• _DIRECTIONS FOR THIS TASK_
Write out again, exactly, the lines below starting at the one with "w_o: bfloat16 [1, 1024, 1024]" and ending at the one with "kb = jax.random.split(ks[17], 4)".

• _Entries taken from a collection_
----

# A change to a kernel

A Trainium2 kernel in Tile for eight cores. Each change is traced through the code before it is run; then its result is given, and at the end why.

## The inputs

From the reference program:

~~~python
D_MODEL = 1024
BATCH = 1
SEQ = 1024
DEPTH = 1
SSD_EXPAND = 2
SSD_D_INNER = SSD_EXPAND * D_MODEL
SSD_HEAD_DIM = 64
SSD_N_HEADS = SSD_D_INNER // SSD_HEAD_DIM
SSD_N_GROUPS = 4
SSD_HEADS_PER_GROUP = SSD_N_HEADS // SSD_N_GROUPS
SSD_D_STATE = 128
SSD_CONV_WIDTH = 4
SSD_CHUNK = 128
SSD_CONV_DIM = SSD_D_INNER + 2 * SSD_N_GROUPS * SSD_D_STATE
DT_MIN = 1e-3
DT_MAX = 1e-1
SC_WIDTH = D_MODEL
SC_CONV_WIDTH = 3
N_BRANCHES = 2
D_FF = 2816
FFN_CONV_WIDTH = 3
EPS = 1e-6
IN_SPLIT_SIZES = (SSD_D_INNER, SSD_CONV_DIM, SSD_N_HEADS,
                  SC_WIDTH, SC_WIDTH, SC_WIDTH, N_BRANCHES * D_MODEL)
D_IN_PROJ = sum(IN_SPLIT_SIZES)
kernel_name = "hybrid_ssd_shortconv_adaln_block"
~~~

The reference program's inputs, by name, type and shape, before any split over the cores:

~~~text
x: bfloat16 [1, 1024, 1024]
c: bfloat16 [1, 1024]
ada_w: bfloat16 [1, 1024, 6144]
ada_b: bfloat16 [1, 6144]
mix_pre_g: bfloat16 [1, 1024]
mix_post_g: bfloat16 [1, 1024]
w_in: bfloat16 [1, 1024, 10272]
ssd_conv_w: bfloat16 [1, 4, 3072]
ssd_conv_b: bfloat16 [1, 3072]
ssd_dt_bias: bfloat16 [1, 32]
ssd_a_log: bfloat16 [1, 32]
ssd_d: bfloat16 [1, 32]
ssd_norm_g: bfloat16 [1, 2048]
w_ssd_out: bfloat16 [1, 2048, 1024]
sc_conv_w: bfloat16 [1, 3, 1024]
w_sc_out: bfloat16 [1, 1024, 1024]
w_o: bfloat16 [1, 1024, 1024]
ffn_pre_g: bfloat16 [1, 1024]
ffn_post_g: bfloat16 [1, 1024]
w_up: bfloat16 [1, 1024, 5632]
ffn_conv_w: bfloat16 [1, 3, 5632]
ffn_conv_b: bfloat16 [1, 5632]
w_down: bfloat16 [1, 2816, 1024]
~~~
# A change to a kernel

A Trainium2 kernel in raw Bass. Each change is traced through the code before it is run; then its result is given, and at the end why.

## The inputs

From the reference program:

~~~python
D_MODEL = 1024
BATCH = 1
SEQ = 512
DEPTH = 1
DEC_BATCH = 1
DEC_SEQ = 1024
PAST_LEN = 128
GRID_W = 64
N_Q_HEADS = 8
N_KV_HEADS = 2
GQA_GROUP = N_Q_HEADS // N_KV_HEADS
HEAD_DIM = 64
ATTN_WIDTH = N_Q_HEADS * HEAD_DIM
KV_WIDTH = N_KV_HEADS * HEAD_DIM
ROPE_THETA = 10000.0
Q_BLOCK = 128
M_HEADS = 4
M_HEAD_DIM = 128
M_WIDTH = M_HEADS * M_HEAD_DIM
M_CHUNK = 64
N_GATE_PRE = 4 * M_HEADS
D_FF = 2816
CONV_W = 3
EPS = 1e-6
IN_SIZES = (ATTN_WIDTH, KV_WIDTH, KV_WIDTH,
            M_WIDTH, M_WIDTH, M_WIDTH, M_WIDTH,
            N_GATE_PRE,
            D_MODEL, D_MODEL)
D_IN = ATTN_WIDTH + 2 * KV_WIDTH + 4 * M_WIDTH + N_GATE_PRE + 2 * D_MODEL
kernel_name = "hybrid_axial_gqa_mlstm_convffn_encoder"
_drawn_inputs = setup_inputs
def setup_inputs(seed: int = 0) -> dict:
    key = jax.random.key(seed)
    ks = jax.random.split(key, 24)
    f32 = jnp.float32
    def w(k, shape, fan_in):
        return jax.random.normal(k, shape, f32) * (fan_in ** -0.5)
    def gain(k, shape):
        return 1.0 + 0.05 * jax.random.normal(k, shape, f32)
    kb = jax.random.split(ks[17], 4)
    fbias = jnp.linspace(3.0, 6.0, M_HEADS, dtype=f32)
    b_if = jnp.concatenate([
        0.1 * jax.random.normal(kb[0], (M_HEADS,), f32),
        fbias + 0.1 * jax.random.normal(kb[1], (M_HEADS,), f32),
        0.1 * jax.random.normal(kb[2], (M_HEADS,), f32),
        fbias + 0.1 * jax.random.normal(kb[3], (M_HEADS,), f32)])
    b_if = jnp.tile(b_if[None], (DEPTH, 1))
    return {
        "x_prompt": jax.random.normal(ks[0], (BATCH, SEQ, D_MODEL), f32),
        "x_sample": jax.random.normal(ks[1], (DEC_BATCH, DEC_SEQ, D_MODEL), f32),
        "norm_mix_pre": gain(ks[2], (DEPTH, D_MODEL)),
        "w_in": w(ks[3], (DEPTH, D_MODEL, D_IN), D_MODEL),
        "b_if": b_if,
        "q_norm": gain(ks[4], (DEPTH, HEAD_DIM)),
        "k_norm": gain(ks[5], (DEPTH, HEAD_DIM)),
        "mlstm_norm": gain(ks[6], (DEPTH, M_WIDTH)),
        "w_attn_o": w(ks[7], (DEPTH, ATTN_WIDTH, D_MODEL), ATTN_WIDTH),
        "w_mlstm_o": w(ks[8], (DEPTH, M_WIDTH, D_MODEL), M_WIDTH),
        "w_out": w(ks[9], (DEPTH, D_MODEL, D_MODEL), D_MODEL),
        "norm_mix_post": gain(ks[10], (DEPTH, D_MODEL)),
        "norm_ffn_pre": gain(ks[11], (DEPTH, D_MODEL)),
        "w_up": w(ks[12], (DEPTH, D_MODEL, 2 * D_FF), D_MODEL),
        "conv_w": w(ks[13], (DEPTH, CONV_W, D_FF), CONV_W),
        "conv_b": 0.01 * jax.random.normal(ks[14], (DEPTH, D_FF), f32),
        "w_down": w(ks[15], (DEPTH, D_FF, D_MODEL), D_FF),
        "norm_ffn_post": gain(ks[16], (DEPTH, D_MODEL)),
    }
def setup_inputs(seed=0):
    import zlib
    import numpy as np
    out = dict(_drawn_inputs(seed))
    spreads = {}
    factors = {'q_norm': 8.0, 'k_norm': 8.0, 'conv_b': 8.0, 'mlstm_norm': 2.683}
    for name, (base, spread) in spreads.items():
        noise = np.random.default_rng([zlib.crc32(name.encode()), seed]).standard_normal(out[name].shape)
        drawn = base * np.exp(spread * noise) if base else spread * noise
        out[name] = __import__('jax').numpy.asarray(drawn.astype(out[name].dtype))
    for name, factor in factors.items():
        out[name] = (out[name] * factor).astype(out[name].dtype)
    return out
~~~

----

• _EXPECTED ANSWER_
w_o: bfloat16 [1, 1024, 1024]
ffn_pre_g: bfloat16 [1, 1024]
ffn_post_g: bfloat16 [1, 1024]
w_up: bfloat16 [1, 1024, 5632]
ffn_conv_w: bfloat16 [1, 3, 5632]
ffn_conv_b: bfloat16 [1, 5632]
w_down: bfloat16 [1, 2816, 1024]
~~~
# A change to a kernel

A Trainium2 kernel in raw Bass. Each change is traced through the code before it is run; then its result is given, and at the end why.

## The inputs

From the reference program:

~~~python
D_MODEL = 1024
BATCH = 1
SEQ = 512
DEPTH = 1
DEC_BATCH = 1
DEC_SEQ = 1024
PAST_LEN = 128
GRID_W = 64
N_Q_HEADS = 8
N_KV_HEADS = 2
GQA_GROUP = N_Q_HEADS // N_KV_HEADS
HEAD_DIM = 64
ATTN_WIDTH = N_Q_HEADS * HEAD_DIM
KV_WIDTH = N_KV_HEADS * HEAD_DIM
ROPE_THETA = 10000.0
Q_BLOCK = 128
M_HEADS = 4
M_HEAD_DIM = 128
M_WIDTH = M_HEADS * M_HEAD_DIM
M_CHUNK = 64
N_GATE_PRE = 4 * M_HEADS
D_FF = 2816
CONV_W = 3
EPS = 1e-6
IN_SIZES = (ATTN_WIDTH, KV_WIDTH, KV_WIDTH,
            M_WIDTH, M_WIDTH, M_WIDTH, M_WIDTH,
            N_GATE_PRE,
            D_MODEL, D_MODEL)
D_IN = ATTN_WIDTH + 2 * KV_WIDTH + 4 * M_WIDTH + N_GATE_PRE + 2 * D_MODEL
kernel_name = "hybrid_axial_gqa_mlstm_convffn_encoder"
_drawn_inputs = setup_inputs
def setup_inputs(seed: int = 0) -> dict:
    key = jax.random.key(seed)
    ks = jax.random.split(key, 24)
    f32 = jnp.float32
    def w(k, shape, fan_in):
        return jax.random.normal(k, shape, f32) * (fan_in ** -0.5)
    def gain(k, shape):
        return 1.0 + 0.05 * jax.random.normal(k, shape, f32)
    kb = jax.random.split(ks[17], 4)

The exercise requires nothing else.